▶ **Records to use**:
BEGIN

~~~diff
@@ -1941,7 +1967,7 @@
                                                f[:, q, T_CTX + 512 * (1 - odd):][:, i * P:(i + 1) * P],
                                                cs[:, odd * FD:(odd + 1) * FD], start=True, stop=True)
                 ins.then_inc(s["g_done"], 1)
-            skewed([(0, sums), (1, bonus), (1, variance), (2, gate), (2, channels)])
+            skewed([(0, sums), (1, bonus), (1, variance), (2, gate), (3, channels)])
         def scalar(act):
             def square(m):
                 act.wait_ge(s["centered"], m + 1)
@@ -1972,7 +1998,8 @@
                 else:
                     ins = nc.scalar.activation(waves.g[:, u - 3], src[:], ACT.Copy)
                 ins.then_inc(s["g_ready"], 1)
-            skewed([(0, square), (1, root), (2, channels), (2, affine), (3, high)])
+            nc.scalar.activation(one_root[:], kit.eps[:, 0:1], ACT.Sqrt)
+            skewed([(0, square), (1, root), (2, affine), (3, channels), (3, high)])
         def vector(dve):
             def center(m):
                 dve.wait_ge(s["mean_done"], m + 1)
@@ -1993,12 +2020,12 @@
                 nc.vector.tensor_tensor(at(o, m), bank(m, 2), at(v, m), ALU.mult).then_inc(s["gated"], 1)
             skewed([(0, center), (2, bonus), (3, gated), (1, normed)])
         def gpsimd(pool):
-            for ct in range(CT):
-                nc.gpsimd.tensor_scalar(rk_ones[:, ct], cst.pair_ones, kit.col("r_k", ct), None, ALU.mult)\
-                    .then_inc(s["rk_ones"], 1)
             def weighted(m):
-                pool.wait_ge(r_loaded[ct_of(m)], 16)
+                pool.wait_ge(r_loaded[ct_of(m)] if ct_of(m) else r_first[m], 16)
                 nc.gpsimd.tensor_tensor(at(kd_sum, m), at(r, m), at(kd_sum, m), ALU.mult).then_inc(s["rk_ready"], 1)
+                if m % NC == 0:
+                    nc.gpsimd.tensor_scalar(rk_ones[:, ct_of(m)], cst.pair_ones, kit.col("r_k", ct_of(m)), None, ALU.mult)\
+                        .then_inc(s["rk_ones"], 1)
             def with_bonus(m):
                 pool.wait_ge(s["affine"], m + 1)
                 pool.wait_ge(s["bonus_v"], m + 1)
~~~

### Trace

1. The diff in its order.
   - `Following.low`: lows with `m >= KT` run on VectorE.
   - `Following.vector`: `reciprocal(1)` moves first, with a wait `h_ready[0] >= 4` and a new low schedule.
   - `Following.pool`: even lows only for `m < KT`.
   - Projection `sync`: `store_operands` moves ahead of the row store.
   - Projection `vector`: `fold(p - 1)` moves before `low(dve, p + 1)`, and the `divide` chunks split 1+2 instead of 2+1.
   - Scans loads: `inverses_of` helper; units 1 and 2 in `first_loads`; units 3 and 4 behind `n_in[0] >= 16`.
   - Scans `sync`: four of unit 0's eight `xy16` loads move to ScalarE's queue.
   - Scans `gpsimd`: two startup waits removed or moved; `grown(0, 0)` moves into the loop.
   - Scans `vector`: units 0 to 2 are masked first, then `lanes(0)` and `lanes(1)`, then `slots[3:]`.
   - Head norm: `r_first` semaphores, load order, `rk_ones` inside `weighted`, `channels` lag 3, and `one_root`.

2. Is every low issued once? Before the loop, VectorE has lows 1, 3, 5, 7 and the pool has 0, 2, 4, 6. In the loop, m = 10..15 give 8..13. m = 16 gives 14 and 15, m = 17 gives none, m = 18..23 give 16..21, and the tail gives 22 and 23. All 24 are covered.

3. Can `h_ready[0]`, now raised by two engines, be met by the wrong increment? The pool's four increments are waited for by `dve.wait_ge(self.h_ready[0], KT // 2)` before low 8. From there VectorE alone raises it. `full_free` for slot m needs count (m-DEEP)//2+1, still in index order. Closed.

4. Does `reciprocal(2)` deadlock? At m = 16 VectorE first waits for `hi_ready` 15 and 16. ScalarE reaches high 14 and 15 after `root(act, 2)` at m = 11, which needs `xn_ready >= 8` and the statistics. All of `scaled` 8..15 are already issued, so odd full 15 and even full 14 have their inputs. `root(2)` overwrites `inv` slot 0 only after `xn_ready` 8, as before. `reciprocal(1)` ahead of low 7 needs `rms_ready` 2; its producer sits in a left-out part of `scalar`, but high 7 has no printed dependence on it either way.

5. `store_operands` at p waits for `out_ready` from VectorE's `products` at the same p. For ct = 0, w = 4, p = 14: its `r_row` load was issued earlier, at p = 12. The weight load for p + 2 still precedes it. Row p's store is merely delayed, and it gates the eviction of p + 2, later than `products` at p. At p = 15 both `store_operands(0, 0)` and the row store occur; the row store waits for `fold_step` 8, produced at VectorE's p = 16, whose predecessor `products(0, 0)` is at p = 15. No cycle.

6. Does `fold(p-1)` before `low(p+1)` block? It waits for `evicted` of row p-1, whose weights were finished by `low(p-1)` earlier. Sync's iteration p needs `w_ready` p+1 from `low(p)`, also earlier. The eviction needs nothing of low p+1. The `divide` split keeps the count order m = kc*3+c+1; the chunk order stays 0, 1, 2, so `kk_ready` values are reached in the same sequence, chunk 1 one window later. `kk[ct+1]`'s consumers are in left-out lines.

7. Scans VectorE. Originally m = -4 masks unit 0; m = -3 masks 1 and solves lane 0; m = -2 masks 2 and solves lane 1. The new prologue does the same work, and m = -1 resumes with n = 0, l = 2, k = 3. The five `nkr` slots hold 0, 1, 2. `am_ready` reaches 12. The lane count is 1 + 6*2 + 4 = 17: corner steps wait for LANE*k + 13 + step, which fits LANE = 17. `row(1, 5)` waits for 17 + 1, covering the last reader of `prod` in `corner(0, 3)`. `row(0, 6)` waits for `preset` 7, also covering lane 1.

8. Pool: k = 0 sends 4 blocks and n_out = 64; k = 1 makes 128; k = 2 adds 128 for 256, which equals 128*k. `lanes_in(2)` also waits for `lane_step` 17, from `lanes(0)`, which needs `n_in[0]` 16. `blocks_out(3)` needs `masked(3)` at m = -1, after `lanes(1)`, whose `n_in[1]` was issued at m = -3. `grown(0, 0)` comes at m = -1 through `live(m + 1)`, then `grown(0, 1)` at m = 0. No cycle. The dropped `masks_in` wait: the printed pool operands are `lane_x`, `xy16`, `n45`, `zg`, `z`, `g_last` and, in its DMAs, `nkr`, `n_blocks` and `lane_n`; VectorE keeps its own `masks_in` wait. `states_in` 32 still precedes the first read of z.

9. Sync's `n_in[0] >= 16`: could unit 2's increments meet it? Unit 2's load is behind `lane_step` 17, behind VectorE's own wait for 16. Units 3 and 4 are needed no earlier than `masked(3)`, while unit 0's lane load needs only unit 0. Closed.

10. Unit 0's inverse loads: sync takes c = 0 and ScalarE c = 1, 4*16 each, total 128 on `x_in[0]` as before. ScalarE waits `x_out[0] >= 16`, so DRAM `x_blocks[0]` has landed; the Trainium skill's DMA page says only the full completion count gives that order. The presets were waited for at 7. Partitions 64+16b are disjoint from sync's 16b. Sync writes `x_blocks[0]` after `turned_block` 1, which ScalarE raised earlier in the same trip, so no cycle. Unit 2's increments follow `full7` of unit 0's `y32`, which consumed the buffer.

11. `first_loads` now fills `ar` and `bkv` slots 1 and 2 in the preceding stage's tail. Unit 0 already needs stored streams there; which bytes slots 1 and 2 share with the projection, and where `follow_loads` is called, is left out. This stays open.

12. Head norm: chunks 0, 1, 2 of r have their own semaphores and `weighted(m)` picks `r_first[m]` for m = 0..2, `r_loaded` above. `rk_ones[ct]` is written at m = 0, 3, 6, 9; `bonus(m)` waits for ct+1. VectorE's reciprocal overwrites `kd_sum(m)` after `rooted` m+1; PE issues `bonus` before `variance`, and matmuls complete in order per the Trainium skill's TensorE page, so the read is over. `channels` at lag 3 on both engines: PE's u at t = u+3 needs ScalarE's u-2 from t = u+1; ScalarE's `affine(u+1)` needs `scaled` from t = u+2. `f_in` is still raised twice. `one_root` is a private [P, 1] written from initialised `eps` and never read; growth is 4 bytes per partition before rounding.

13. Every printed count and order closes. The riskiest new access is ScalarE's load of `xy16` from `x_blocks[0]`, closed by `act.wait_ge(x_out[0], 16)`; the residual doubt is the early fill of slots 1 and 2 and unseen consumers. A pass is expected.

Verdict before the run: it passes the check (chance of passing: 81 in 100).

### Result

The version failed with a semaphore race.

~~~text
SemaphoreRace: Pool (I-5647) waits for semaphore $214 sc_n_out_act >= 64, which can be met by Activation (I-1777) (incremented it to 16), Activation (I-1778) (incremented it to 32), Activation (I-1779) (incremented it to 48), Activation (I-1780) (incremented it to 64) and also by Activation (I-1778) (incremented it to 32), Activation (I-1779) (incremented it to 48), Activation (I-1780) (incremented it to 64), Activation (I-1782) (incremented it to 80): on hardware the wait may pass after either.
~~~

END

▶ **Problem description**: Looking at the data above, return every line from the one with "8. Pool: k = 0" down to the one with "10. Unit 0's", exactly and inclusively.

▶ **Result**:
8. Pool: k = 0 sends 4 blocks and n_out = 64; k = 1 makes 128; k = 2 adds 128 for 256, which equals 128*k. `lanes_in(2)` also waits for `lane_step` 17, from `lanes(0)`, which needs `n_in[0]` 16. `blocks_out(3)` needs `masked(3)` at m = -1, after `lanes(1)`, whose `n_in[1]` was issued at m = -3. `grown(0, 0)` comes at m = -1 through `live(m + 1)`, then `grown(0, 1)` at m = 0. No cycle. The dropped `masks_in` wait: the printed pool operands are `lane_x`, `xy16`, `n45`, `zg`, `z`, `g_last` and, in its DMAs, `nkr`, `n_blocks` and `lane_n`; VectorE keeps its own `masks_in` wait. `states_in` 32 still precedes the first read of z.

9. Sync's `n_in[0] >= 16`: could unit 2's increments meet it? Unit 2's load is behind `lane_step` 17, behind VectorE's own wait for 16. Units 3 and 4 are needed no earlier than `masked(3)`, while unit 0's lane load needs only unit 0. Closed.

10. Unit 0's inverse loads: sync takes c = 0 and ScalarE c = 1, 4*16 each, total 128 on `x_in[0]` as before. ScalarE waits `x_out[0] >= 16`, so DRAM `x_blocks[0]` has landed; the Trainium skill's DMA page says only the full completion count gives that order. The presets were waited for at 7. Partitions 64+16b are disjoint from sync's 16b. Sync writes `x_blocks[0]` after `turned_block` 1, which ScalarE raised earlier in the same trip, so no cycle. Unit 2's increments follow `full7` of unit 0's `y32`, which consumed the buffer.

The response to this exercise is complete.